Dataset entries
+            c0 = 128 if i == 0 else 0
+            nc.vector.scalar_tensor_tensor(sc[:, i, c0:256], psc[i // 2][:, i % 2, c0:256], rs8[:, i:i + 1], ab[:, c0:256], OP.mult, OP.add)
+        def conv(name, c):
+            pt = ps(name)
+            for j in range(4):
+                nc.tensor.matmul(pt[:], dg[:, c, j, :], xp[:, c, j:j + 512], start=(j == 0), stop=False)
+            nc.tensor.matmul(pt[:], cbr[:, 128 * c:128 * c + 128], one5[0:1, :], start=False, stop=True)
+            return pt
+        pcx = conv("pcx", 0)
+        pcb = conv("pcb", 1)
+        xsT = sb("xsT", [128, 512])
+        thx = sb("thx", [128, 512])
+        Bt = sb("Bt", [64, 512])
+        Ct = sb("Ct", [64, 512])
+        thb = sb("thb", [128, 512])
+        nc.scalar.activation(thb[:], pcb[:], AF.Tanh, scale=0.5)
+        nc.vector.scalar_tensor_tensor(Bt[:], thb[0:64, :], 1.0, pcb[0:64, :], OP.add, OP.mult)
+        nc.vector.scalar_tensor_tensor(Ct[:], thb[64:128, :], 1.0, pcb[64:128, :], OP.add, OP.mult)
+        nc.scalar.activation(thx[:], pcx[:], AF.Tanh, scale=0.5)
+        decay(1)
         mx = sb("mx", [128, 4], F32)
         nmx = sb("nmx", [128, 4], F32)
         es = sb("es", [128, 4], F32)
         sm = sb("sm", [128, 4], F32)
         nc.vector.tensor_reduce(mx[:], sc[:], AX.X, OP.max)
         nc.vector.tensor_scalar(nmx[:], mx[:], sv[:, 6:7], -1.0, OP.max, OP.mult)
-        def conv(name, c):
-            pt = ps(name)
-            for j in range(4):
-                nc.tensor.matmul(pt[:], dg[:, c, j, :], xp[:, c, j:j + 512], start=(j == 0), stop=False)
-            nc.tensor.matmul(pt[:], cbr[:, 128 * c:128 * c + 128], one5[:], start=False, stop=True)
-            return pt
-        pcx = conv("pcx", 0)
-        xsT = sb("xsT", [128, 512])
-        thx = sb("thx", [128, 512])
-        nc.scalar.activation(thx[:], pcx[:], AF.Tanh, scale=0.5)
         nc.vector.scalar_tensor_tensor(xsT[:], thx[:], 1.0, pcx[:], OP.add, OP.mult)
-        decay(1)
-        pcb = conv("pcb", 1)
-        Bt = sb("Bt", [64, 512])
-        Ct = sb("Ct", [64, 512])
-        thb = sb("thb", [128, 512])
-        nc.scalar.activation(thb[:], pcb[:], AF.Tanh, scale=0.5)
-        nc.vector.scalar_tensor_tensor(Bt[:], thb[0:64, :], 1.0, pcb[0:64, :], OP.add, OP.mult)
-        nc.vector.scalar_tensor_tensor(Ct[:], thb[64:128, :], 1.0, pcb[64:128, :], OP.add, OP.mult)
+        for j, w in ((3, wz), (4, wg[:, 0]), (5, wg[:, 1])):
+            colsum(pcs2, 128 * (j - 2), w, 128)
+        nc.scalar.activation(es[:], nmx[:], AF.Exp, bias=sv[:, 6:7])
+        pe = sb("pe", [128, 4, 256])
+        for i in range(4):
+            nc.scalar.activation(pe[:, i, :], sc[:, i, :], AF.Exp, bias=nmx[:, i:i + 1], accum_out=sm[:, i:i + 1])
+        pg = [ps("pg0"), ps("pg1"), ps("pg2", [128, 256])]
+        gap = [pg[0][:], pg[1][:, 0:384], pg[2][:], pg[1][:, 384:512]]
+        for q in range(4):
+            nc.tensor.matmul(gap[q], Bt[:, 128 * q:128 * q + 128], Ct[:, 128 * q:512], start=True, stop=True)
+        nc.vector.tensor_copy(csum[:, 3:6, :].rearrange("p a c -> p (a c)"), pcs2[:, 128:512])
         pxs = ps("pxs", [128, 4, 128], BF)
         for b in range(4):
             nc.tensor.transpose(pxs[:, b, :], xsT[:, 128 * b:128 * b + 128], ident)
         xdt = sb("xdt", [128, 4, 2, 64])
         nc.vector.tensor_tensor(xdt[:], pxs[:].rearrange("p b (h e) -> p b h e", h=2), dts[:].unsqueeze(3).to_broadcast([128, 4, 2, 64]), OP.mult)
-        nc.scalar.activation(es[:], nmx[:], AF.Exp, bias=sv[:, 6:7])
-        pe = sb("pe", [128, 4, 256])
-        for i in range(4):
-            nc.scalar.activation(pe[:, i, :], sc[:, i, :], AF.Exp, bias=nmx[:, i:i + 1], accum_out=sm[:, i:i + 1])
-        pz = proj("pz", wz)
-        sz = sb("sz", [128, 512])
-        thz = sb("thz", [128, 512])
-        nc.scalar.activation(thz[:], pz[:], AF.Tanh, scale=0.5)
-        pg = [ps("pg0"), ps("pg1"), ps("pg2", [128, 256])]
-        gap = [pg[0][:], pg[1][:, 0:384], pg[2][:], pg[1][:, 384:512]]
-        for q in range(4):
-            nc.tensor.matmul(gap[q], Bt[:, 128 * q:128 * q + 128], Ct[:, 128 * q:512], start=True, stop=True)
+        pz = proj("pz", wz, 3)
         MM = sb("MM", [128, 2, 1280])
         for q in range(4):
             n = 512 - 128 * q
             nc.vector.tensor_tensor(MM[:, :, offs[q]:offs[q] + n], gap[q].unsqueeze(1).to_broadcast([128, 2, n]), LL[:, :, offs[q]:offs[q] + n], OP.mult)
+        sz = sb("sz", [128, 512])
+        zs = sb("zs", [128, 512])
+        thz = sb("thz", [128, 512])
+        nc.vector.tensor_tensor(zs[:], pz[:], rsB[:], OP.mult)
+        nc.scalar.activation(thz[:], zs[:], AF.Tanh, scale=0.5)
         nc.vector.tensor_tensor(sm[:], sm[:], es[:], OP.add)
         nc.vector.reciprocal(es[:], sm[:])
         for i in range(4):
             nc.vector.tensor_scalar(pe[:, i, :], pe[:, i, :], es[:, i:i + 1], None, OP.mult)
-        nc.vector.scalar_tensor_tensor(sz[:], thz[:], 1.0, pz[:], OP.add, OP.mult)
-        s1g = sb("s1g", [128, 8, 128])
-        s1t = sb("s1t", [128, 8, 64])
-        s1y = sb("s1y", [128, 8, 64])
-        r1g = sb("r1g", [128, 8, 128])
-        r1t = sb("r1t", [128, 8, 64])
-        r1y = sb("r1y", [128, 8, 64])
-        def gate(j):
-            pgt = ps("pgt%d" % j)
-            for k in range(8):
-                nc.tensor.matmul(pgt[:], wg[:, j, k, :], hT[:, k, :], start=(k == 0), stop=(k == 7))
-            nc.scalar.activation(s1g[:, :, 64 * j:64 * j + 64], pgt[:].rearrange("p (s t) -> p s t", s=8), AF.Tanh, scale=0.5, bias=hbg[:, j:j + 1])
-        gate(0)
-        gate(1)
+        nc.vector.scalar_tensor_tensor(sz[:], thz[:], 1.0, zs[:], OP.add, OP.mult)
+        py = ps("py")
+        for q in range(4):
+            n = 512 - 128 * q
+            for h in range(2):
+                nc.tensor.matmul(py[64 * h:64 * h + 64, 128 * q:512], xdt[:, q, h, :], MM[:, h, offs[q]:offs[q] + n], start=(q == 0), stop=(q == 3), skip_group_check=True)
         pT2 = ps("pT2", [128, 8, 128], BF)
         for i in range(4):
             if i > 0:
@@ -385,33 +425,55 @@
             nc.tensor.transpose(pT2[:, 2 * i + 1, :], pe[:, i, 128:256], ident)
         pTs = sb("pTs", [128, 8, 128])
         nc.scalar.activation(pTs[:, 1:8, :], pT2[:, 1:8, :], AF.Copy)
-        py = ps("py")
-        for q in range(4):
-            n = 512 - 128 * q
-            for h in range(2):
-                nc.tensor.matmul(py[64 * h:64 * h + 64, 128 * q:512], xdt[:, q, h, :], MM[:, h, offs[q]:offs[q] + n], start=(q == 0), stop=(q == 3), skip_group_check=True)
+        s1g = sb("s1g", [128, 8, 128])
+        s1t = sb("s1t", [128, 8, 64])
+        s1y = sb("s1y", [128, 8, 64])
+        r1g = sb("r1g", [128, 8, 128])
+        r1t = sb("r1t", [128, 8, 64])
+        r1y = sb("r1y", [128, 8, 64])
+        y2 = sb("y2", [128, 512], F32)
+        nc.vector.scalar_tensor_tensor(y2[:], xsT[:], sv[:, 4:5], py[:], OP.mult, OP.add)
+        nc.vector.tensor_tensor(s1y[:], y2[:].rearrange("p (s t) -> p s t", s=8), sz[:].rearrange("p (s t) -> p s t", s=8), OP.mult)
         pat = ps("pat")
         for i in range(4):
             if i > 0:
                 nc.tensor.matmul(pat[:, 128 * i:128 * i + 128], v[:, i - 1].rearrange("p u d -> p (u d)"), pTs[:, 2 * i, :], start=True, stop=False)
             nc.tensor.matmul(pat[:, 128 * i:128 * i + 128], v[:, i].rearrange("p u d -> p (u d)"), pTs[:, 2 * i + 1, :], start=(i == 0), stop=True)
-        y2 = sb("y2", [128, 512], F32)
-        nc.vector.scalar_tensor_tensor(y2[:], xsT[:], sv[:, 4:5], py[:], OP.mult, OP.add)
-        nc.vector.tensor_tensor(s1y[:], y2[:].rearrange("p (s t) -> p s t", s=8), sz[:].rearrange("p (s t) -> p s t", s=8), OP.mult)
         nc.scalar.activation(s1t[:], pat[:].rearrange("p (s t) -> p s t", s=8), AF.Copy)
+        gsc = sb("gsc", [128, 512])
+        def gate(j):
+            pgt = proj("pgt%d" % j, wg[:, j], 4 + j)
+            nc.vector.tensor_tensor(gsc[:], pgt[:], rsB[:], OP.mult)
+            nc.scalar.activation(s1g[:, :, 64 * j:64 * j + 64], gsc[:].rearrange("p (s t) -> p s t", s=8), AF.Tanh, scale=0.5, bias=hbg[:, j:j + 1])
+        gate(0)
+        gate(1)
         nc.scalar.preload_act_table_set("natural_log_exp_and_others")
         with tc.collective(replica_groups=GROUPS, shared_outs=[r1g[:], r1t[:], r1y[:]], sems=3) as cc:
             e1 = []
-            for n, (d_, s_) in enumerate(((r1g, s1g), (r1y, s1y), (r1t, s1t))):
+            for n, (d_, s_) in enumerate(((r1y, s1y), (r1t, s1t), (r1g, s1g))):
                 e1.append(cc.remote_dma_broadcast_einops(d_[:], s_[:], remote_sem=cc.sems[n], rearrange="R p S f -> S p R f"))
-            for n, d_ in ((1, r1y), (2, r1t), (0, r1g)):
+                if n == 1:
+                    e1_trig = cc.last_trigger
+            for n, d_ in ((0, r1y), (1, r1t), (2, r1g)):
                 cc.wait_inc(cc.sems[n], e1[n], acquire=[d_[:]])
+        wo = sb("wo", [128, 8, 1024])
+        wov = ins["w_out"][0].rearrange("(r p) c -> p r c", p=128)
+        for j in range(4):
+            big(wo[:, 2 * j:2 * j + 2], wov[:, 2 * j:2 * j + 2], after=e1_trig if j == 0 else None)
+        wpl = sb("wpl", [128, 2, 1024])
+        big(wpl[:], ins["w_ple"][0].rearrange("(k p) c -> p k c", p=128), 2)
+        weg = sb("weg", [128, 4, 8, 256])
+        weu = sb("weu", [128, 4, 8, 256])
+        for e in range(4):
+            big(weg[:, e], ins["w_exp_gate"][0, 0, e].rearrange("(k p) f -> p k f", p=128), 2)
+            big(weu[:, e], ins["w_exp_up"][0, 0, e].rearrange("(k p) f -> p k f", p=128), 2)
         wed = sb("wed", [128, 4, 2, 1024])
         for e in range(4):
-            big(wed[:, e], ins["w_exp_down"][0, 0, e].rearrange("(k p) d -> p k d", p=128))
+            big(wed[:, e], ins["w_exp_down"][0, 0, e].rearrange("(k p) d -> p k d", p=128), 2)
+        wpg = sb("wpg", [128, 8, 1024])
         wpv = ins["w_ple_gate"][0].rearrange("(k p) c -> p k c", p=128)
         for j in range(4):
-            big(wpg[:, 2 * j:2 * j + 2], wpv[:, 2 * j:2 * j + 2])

_Exercise_
The required answer is the exact run of lines above starting at the line with "start=(i == 0), stop=True)" and ending at the line with "pgt[:], rsB[:], OP.mult)", with both ends present.

_Exercise response_
             nc.tensor.matmul(pat[:, 128 * i:128 * i + 128], v[:, i].rearrange("p u d -> p (u d)"), pTs[:, 2 * i + 1, :], start=(i == 0), stop=True)
-        y2 = sb("y2", [128, 512], F32)
-        nc.vector.scalar_tensor_tensor(y2[:], xsT[:], sv[:, 4:5], py[:], OP.mult, OP.add)
-        nc.vector.tensor_tensor(s1y[:], y2[:].rearrange("p (s t) -> p s t", s=8), sz[:].rearrange("p (s t) -> p s t", s=8), OP.mult)
         nc.scalar.activation(s1t[:], pat[:].rearrange("p (s t) -> p s t", s=8), AF.Copy)
+        gsc = sb("gsc", [128, 512])
+        def gate(j):
+            pgt = proj("pgt%d" % j, wg[:, j], 4 + j)
+            nc.vector.tensor_tensor(gsc[:], pgt[:], rsB[:], OP.mult)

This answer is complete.